What you need to do: In the records below, find the line that contains "return y.reshape(B, L, -1)" and the line that contains "n_sel = PEER_HEADS * PEER_TOPK", then retype exactly those two lines and every line between them.
*** Extracted data Section Begins ***
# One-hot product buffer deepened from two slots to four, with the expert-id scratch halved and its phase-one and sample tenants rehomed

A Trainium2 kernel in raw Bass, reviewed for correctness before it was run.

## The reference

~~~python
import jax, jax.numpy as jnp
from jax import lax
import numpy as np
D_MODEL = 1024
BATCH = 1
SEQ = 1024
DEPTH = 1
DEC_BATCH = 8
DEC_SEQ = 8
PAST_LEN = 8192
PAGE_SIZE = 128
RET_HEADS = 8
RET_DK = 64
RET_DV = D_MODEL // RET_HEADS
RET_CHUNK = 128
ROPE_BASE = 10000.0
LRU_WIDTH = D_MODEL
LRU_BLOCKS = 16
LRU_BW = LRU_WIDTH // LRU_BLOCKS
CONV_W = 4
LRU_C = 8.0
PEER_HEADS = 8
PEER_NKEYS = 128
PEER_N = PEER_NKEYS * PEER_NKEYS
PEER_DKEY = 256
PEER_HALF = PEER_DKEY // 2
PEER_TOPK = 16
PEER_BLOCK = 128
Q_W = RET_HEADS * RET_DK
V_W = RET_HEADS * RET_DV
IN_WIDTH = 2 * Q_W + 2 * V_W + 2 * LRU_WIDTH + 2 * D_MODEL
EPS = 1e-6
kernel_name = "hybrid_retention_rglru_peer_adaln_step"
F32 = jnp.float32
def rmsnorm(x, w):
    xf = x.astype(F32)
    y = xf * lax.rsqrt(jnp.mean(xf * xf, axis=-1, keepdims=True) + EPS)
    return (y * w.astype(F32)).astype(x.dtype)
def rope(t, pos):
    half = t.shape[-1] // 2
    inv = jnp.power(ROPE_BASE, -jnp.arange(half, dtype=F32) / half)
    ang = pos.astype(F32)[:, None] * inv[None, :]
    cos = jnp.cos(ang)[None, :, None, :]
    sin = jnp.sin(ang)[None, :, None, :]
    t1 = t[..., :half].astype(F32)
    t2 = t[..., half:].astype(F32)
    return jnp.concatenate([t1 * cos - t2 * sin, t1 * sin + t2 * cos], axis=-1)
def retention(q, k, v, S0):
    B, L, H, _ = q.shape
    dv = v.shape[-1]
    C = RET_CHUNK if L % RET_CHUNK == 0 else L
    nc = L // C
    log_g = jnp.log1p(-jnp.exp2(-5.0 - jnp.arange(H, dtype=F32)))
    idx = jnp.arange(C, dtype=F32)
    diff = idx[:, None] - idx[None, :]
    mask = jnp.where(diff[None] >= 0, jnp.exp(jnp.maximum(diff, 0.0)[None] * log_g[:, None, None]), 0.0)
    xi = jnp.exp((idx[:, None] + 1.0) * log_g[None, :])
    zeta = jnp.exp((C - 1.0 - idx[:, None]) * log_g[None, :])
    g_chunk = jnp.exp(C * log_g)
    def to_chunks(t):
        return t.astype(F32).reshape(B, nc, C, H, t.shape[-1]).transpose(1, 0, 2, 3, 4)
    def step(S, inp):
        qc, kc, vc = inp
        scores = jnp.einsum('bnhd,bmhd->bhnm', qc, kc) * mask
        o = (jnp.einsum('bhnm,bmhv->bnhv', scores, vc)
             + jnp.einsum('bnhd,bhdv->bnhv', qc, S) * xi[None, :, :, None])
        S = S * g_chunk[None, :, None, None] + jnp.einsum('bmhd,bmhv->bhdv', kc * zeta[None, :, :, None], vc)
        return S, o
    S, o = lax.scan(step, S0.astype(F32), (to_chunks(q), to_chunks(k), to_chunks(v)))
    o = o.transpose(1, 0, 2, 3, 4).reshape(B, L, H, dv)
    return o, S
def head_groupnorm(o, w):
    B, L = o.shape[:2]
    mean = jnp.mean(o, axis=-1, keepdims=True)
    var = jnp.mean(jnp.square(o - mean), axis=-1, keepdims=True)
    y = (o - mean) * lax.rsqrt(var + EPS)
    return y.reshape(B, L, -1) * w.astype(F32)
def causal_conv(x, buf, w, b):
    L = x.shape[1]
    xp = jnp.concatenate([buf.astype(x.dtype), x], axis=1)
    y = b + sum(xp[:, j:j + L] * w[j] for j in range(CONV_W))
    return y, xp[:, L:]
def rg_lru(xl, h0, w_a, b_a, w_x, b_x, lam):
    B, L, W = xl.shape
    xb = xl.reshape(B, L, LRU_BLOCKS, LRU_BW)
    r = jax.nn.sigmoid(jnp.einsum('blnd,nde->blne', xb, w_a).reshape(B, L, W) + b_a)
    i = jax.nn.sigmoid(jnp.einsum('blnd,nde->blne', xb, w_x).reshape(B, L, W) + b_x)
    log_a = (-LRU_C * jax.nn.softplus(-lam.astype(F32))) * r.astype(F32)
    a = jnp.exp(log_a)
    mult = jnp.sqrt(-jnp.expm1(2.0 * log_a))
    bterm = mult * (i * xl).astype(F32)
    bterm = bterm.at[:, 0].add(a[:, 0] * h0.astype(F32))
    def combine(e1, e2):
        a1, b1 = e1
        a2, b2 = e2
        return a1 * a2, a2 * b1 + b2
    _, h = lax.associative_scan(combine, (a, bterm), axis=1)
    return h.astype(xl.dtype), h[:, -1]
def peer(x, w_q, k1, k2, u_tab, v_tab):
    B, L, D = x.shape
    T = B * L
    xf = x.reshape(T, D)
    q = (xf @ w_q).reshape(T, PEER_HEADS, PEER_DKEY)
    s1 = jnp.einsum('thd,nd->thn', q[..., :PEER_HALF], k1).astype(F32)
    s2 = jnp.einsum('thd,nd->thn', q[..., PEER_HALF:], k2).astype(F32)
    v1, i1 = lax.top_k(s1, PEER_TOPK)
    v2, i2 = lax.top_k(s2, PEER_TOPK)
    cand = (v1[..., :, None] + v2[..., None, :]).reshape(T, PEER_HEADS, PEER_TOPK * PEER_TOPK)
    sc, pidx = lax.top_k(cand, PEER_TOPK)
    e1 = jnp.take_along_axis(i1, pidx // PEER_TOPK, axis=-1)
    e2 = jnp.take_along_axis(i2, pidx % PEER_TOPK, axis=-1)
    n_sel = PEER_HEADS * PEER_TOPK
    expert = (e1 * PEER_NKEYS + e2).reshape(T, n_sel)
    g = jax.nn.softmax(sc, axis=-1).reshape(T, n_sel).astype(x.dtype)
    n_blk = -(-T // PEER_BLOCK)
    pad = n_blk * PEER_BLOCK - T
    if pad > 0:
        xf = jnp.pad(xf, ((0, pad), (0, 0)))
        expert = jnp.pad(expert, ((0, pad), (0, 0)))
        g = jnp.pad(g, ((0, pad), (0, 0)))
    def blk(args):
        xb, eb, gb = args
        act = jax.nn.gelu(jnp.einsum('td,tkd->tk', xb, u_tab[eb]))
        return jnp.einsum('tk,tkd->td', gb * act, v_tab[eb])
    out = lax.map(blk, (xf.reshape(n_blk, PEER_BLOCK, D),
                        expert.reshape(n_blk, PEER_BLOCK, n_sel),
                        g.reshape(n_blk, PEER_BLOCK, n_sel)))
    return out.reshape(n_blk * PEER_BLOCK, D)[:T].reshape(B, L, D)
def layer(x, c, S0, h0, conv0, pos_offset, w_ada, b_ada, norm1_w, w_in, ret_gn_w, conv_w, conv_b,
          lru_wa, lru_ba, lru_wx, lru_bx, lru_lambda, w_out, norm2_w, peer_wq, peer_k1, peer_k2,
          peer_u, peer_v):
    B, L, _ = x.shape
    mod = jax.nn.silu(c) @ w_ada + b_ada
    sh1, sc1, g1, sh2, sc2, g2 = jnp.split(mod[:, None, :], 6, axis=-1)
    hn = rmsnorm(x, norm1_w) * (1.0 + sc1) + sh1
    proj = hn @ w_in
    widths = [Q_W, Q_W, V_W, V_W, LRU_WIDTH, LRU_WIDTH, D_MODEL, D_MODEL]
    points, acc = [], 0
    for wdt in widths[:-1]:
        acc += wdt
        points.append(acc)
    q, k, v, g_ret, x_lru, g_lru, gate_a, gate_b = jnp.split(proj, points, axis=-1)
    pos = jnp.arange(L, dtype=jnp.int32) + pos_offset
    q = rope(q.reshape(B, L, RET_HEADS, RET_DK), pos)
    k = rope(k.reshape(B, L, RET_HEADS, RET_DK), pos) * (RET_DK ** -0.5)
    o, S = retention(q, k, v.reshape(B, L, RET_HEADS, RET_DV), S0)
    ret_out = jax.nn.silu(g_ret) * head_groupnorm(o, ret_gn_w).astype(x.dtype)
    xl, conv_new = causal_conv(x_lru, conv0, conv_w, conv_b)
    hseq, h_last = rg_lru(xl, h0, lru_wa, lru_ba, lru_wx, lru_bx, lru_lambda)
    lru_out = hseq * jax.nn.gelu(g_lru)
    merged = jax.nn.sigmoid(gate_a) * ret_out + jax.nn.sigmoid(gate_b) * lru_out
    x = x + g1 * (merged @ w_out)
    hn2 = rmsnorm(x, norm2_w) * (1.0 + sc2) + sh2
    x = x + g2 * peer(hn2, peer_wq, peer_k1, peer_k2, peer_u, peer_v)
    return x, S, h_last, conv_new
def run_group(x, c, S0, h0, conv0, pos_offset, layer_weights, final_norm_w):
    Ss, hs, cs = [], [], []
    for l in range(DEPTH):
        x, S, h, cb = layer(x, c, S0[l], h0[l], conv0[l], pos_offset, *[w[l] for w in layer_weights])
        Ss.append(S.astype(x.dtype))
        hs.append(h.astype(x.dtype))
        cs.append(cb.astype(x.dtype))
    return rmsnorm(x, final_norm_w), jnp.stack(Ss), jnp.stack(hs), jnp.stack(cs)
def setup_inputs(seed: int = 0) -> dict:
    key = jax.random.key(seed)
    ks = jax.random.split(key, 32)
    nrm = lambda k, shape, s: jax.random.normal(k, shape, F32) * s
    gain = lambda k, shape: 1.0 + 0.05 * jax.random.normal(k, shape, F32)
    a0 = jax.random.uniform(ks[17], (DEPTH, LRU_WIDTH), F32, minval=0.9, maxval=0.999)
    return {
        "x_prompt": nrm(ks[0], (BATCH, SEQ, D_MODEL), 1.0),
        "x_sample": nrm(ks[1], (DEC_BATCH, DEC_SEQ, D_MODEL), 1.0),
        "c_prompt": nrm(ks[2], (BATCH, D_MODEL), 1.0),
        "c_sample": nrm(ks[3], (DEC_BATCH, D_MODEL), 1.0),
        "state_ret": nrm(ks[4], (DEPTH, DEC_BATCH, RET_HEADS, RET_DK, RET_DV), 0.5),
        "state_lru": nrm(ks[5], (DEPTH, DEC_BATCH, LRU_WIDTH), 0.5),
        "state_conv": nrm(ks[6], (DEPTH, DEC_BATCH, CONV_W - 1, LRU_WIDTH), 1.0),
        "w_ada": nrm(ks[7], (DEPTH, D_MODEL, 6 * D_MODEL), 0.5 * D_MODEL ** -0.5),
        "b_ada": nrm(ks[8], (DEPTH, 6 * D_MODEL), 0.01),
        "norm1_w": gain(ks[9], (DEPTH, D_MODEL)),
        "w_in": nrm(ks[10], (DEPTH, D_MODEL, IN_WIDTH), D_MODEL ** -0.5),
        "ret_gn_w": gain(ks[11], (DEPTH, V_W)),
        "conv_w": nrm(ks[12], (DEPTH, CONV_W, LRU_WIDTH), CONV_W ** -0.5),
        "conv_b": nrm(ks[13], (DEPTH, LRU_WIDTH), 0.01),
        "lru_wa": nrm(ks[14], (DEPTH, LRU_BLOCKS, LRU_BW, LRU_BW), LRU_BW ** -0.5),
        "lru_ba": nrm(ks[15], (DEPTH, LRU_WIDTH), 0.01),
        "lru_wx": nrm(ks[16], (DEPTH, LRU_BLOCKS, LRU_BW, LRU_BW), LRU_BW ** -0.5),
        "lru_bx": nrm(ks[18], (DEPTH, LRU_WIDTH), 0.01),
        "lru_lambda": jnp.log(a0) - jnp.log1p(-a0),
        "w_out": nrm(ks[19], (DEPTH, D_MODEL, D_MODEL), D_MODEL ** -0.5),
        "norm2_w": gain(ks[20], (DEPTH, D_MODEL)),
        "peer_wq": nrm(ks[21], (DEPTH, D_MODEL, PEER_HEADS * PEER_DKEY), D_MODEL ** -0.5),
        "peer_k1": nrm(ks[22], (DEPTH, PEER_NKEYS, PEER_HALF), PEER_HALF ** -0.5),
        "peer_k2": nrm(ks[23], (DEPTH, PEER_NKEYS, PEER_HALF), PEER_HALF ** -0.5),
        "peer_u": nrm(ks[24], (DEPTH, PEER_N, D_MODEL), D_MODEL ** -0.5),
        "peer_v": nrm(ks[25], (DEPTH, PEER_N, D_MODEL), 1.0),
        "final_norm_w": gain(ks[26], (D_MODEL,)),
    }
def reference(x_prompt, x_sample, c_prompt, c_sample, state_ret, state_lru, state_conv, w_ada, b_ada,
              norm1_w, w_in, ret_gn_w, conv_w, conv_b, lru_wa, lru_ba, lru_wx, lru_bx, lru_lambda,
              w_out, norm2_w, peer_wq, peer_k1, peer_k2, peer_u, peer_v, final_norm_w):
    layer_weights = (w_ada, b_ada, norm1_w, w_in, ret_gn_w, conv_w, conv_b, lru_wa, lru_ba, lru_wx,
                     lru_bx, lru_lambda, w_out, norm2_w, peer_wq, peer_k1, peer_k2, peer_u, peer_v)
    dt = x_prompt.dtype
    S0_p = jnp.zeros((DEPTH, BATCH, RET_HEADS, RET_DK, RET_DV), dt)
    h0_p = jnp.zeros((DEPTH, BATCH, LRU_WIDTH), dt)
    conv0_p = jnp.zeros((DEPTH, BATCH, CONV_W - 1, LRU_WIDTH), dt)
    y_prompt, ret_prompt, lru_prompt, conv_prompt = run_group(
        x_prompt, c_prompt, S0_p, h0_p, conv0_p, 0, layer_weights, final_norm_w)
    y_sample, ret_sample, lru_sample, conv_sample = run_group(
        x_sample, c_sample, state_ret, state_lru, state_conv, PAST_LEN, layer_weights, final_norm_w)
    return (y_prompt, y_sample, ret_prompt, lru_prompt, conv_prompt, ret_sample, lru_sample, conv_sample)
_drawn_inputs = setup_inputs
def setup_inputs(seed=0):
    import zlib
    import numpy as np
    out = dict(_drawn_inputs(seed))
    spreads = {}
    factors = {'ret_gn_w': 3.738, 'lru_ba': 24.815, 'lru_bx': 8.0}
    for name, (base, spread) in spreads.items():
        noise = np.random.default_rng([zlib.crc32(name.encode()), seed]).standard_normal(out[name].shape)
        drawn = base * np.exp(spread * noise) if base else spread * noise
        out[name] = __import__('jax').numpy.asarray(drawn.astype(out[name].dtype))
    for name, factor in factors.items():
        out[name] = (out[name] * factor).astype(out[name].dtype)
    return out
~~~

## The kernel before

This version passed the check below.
*** Extracted data Section Ends ***
Response area:
    return y.reshape(B, L, -1) * w.astype(F32)
def causal_conv(x, buf, w, b):
    L = x.shape[1]
    xp = jnp.concatenate([buf.astype(x.dtype), x], axis=1)
    y = b + sum(xp[:, j:j + L] * w[j] for j in range(CONV_W))
    return y, xp[:, L:]
def rg_lru(xl, h0, w_a, b_a, w_x, b_x, lam):
    B, L, W = xl.shape
    xb = xl.reshape(B, L, LRU_BLOCKS, LRU_BW)
    r = jax.nn.sigmoid(jnp.einsum('blnd,nde->blne', xb, w_a).reshape(B, L, W) + b_a)
    i = jax.nn.sigmoid(jnp.einsum('blnd,nde->blne', xb, w_x).reshape(B, L, W) + b_x)
    log_a = (-LRU_C * jax.nn.softplus(-lam.astype(F32))) * r.astype(F32)
    a = jnp.exp(log_a)
    mult = jnp.sqrt(-jnp.expm1(2.0 * log_a))
    bterm = mult * (i * xl).astype(F32)
    bterm = bterm.at[:, 0].add(a[:, 0] * h0.astype(F32))
    def combine(e1, e2):
        a1, b1 = e1
        a2, b2 = e2
        return a1 * a2, a2 * b1 + b2
    _, h = lax.associative_scan(combine, (a, bterm), axis=1)
    return h.astype(xl.dtype), h[:, -1]
def peer(x, w_q, k1, k2, u_tab, v_tab):
    B, L, D = x.shape
    T = B * L
    xf = x.reshape(T, D)
    q = (xf @ w_q).reshape(T, PEER_HEADS, PEER_DKEY)
    s1 = jnp.einsum('thd,nd->thn', q[..., :PEER_HALF], k1).astype(F32)
    s2 = jnp.einsum('thd,nd->thn', q[..., PEER_HALF:], k2).astype(F32)
    v1, i1 = lax.top_k(s1, PEER_TOPK)
    v2, i2 = lax.top_k(s2, PEER_TOPK)
    cand = (v1[..., :, None] + v2[..., None, :]).reshape(T, PEER_HEADS, PEER_TOPK * PEER_TOPK)
    sc, pidx = lax.top_k(cand, PEER_TOPK)
    e1 = jnp.take_along_axis(i1, pidx // PEER_TOPK, axis=-1)
    e2 = jnp.take_along_axis(i2, pidx % PEER_TOPK, axis=-1)
    n_sel = PEER_HEADS * PEER_TOPK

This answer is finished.